What needs to be done → For the material below, output exactly the span from the line with "7. Two engines" to the line with "10. Could a", including both, and nothing besides.

Exercise data →
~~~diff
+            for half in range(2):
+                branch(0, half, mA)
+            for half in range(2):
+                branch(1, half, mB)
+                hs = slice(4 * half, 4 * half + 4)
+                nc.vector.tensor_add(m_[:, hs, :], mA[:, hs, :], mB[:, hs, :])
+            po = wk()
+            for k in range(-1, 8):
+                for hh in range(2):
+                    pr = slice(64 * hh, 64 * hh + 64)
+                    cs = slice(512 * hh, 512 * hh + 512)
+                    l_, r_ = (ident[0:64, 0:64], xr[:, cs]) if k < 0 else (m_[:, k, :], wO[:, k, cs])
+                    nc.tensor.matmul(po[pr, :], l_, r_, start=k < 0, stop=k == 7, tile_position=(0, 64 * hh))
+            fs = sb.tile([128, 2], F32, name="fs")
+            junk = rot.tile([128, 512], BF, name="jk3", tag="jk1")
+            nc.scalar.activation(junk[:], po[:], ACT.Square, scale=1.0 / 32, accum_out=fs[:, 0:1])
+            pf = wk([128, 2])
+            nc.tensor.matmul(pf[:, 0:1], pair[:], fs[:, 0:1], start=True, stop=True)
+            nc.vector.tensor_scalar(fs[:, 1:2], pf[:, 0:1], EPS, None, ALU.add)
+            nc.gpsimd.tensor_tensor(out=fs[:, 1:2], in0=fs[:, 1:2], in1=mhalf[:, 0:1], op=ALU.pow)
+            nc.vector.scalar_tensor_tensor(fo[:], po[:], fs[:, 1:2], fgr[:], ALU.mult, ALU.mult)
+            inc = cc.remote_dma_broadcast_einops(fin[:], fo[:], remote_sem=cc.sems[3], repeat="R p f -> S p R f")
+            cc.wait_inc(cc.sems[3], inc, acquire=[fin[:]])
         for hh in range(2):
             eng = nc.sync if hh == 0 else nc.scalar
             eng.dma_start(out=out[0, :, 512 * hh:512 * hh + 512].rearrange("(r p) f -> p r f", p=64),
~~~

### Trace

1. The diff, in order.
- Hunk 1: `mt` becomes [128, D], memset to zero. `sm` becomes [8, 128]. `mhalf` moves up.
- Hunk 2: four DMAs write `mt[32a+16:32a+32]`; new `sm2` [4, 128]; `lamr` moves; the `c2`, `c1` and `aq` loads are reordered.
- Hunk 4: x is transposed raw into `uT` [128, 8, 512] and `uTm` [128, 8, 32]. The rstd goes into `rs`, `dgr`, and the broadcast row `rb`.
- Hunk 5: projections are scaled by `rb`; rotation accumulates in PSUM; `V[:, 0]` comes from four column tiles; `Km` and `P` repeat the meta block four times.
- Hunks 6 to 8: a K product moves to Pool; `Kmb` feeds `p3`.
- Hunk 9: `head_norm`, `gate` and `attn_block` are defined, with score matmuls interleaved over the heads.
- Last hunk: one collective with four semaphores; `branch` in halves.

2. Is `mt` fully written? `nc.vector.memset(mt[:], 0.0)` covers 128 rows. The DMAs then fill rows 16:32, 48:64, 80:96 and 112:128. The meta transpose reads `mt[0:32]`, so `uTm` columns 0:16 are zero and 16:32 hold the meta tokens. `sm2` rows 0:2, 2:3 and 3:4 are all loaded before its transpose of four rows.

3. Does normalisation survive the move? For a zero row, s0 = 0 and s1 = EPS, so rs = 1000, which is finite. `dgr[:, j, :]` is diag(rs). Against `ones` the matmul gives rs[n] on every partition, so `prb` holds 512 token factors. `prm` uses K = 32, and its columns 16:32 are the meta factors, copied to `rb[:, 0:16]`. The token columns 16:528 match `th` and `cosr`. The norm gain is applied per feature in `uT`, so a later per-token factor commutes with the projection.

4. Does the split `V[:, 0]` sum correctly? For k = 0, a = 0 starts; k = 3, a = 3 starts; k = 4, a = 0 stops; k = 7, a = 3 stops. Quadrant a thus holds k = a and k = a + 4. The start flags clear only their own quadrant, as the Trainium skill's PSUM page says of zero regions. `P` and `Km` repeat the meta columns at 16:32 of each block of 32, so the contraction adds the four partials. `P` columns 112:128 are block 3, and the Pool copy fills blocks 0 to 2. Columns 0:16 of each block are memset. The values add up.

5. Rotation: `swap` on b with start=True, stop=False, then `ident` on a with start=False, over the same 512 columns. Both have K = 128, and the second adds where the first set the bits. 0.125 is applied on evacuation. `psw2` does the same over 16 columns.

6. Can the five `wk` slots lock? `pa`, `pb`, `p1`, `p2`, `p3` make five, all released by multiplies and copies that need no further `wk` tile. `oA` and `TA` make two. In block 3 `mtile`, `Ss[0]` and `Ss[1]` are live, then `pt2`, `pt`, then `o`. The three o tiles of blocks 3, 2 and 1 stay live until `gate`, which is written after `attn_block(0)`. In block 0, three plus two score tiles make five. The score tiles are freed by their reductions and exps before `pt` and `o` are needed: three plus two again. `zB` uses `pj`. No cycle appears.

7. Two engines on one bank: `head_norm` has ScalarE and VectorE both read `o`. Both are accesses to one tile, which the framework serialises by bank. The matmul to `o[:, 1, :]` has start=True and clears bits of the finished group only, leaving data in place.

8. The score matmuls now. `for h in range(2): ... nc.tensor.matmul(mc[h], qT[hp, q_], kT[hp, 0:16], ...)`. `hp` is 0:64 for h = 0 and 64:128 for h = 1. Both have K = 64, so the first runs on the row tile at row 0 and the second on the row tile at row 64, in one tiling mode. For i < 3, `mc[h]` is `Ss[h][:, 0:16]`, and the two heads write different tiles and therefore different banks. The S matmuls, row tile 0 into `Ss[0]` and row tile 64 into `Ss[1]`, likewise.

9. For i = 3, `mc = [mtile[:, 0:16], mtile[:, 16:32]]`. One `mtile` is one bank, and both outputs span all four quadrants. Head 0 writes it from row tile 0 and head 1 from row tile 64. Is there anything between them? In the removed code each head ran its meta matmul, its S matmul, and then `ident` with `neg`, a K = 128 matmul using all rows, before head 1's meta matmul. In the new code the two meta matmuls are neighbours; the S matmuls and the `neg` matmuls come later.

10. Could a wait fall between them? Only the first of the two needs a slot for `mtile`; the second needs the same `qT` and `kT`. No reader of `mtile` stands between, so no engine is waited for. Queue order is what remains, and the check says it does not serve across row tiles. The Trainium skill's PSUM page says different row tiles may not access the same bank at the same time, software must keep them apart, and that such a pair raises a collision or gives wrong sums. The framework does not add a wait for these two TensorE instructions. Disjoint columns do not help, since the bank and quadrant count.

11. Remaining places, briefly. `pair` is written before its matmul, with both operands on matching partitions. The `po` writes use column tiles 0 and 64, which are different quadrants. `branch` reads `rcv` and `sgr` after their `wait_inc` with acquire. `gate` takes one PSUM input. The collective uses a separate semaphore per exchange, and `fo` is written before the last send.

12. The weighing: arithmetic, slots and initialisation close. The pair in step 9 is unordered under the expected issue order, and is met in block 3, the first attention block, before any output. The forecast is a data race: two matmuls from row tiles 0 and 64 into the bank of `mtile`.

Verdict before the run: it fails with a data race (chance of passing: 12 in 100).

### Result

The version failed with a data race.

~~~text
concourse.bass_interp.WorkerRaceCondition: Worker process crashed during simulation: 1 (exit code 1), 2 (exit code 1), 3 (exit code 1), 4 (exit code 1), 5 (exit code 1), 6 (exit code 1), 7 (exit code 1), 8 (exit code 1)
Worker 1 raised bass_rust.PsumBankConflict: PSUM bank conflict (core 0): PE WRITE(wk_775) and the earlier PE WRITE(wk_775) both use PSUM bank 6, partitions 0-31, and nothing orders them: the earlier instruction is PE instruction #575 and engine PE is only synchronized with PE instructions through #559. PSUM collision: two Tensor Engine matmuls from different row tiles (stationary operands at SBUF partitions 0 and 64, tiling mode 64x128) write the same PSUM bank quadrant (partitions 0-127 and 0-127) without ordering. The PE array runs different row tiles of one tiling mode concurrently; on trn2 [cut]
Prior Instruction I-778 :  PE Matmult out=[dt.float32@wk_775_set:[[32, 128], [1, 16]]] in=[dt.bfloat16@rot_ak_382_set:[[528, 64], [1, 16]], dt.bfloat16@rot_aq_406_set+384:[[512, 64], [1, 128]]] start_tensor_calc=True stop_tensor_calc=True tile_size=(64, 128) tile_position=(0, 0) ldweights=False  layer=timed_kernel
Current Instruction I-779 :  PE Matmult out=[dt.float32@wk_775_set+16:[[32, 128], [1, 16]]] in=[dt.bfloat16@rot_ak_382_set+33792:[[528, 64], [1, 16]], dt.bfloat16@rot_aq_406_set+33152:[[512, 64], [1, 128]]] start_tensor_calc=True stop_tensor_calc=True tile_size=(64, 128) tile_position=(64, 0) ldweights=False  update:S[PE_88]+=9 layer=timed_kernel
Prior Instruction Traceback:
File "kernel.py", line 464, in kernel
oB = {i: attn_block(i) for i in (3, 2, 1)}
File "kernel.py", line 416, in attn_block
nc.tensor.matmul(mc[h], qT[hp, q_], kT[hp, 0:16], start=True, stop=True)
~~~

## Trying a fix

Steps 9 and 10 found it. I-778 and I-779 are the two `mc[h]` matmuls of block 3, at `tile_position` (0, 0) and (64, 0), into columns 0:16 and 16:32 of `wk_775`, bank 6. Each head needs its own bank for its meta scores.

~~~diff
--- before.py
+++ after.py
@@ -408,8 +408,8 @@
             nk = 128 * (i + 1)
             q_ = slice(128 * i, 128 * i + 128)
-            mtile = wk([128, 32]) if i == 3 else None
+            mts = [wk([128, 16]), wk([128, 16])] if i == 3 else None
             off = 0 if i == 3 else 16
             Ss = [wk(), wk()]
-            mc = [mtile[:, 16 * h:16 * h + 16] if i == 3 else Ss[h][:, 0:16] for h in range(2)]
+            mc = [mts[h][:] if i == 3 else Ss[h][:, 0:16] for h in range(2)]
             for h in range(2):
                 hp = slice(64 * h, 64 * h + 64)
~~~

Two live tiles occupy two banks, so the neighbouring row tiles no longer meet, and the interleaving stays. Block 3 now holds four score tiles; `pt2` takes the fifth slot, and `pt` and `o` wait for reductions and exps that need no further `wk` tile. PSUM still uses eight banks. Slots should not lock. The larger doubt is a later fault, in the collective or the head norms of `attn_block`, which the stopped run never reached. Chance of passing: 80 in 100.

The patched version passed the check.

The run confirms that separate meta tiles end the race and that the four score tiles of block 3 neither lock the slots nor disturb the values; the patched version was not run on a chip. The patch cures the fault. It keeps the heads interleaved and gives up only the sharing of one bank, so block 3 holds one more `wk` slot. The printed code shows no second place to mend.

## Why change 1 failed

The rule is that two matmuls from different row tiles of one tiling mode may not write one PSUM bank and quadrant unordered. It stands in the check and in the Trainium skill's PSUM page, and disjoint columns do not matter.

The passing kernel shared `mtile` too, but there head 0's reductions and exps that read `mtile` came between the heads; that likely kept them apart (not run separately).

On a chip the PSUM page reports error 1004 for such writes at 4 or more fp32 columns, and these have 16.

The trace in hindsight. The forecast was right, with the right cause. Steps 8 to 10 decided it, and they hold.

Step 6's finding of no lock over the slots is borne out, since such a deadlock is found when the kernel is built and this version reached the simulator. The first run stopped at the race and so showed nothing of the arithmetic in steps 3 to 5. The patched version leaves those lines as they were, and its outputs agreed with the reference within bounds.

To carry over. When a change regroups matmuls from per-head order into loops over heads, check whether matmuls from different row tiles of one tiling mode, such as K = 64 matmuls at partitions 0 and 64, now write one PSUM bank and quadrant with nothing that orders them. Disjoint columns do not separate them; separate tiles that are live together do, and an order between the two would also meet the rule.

Answer area →
7. Two engines on one bank: `head_norm` has ScalarE and VectorE both read `o`. Both are accesses to one tile, which the framework serialises by bank. The matmul to `o[:, 1, :]` has start=True and clears bits of the finished group only, leaving data in place.

8. The score matmuls now. `for h in range(2): ... nc.tensor.matmul(mc[h], qT[hp, q_], kT[hp, 0:16], ...)`. `hp` is 0:64 for h = 0 and 64:128 for h = 1. Both have K = 64, so the first runs on the row tile at row 0 and the second on the row tile at row 64, in one tiling mode. For i < 3, `mc[h]` is `Ss[h][:, 0:16]`, and the two heads write different tiles and therefore different banks. The S matmuls, row tile 0 into `Ss[0]` and row tile 64 into `Ss[1]`, likewise.

9. For i = 3, `mc = [mtile[:, 0:16], mtile[:, 16:32]]`. One `mtile` is one bank, and both outputs span all four quadrants. Head 0 writes it from row tile 0 and head 1 from row tile 64. Is there anything between them? In the removed code each head ran its meta matmul, its S matmul, and then `ident` with `neg`, a K = 128 matmul using all rows, before head 1's meta matmul. In the new code the two meta matmuls are neighbours; the S matmuls and the `neg` matmuls come later.

10. Could a wait fall between them? Only the first of the two needs a slot for `mtile`; the second needs the same `qT` and `kT`. No reader of `mtile` stands between, so no engine is waited for. Queue order is what remains, and the check says it does not serve across row tiles. The Trainium skill's PSUM page says different row tiles may not access the same bank at the same time, software must keep them apart, and that such a pair raises a collision or gives wrong sums. The framework does not add a wait for these two TensorE instructions. Disjoint columns do not help, since the bank and quadrant count.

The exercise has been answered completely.